#### What to produce:
Restate word for word the lines of the material below, from the line with "lx(e[:], e[:], AF.Ln, bias=one)" to the line with "PE.matmul(pg[:, 32:32 +", both lines included, and no others.

#### Given records:
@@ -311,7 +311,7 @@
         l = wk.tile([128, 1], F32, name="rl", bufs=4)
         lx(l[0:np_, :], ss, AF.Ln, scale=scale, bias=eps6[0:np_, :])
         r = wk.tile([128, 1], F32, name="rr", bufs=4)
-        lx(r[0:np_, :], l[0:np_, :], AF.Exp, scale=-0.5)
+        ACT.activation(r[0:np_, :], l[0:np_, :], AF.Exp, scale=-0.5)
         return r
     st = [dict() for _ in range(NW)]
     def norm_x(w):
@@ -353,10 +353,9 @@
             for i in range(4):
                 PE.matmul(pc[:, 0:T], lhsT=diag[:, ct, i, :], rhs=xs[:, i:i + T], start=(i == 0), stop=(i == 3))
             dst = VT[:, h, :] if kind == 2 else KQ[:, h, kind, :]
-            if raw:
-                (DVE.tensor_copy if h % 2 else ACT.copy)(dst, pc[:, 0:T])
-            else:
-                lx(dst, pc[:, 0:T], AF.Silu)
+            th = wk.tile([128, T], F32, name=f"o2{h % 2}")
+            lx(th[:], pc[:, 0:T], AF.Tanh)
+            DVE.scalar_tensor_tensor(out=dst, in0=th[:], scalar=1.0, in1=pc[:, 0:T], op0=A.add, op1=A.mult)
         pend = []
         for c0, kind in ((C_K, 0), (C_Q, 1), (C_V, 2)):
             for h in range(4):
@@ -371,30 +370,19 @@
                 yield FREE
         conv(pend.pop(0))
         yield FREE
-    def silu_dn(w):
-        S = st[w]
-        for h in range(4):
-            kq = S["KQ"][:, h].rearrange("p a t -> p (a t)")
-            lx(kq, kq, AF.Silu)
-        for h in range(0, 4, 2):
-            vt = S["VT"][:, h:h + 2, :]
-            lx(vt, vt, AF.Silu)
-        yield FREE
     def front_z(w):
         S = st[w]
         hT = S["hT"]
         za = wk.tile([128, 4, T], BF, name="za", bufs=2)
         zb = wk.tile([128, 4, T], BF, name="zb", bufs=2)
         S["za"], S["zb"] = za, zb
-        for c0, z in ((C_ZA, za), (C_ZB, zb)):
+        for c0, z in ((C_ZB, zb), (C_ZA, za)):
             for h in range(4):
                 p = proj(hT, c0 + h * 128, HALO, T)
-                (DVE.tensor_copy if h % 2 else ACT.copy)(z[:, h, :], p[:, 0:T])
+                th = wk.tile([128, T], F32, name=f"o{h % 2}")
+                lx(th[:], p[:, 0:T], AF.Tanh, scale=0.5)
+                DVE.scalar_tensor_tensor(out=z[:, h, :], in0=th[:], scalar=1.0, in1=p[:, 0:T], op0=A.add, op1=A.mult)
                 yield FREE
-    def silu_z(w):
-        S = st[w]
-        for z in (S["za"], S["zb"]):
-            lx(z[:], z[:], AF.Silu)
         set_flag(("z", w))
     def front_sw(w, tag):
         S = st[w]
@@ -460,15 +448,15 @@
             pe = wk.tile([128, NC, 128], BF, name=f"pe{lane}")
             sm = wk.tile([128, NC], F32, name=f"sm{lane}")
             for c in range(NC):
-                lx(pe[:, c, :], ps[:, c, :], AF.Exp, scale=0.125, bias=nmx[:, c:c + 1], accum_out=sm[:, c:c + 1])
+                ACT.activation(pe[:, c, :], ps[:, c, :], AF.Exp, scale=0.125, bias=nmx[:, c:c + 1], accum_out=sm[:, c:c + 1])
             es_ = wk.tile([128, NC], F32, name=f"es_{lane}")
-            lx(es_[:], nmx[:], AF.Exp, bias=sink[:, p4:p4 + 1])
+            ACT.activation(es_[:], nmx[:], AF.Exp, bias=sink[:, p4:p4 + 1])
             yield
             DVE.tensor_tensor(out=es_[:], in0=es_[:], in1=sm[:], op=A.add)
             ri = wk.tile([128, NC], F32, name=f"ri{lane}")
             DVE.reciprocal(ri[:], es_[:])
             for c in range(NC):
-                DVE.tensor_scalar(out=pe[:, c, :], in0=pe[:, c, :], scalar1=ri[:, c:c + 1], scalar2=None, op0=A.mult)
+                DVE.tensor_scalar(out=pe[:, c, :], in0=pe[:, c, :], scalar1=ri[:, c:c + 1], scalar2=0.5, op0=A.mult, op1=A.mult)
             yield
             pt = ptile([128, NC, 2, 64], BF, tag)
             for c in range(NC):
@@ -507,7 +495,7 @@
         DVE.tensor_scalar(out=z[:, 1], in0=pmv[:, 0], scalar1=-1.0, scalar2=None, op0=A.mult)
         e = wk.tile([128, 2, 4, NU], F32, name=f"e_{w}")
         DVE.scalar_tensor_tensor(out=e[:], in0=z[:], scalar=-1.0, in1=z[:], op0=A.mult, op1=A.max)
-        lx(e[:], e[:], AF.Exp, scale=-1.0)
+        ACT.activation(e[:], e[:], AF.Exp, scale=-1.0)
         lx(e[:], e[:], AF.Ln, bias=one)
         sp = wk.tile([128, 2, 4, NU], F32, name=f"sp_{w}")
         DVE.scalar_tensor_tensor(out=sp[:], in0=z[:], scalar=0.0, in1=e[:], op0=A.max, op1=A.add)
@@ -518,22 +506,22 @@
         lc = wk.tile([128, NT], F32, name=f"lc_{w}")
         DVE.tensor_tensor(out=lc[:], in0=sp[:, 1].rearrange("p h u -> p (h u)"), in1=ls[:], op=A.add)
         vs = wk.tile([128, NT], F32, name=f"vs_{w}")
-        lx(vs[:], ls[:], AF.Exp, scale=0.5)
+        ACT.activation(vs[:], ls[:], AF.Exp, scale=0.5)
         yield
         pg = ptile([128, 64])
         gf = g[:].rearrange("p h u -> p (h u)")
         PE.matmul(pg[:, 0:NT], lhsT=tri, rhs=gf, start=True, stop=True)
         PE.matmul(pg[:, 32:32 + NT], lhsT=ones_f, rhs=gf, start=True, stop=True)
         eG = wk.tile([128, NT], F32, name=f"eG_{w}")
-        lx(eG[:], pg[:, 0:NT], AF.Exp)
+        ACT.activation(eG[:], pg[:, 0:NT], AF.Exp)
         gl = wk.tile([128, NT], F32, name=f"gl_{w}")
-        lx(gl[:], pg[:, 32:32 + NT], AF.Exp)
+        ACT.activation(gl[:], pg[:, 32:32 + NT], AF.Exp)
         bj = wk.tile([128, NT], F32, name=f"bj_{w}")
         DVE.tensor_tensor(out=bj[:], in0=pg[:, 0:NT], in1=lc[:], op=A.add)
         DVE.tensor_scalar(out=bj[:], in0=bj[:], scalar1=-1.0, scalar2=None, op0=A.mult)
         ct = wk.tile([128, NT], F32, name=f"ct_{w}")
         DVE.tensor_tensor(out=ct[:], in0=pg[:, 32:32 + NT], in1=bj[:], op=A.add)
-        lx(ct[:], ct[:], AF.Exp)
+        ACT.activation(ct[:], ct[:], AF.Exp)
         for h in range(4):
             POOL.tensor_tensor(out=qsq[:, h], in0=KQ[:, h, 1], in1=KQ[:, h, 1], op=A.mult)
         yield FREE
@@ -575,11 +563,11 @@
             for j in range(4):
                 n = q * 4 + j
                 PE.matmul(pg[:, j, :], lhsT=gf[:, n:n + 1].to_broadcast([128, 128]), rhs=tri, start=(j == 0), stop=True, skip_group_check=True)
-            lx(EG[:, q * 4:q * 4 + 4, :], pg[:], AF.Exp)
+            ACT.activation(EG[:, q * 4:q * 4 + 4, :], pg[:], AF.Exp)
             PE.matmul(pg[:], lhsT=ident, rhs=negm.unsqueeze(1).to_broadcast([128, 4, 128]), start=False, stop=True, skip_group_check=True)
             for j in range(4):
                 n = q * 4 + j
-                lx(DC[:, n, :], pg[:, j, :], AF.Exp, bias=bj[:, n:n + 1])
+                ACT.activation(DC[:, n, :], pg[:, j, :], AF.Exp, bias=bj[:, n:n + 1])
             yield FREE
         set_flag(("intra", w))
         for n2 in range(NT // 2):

#### Task response:
         lx(e[:], e[:], AF.Ln, bias=one)
         sp = wk.tile([128, 2, 4, NU], F32, name=f"sp_{w}")
         DVE.scalar_tensor_tensor(out=sp[:], in0=z[:], scalar=0.0, in1=e[:], op0=A.max, op1=A.add)
@@ -518,22 +506,22 @@
         lc = wk.tile([128, NT], F32, name=f"lc_{w}")
         DVE.tensor_tensor(out=lc[:], in0=sp[:, 1].rearrange("p h u -> p (h u)"), in1=ls[:], op=A.add)
         vs = wk.tile([128, NT], F32, name=f"vs_{w}")
-        lx(vs[:], ls[:], AF.Exp, scale=0.5)
+        ACT.activation(vs[:], ls[:], AF.Exp, scale=0.5)
         yield
         pg = ptile([128, 64])
         gf = g[:].rearrange("p h u -> p (h u)")
         PE.matmul(pg[:, 0:NT], lhsT=tri, rhs=gf, start=True, stop=True)
         PE.matmul(pg[:, 32:32 + NT], lhsT=ones_f, rhs=gf, start=True, stop=True)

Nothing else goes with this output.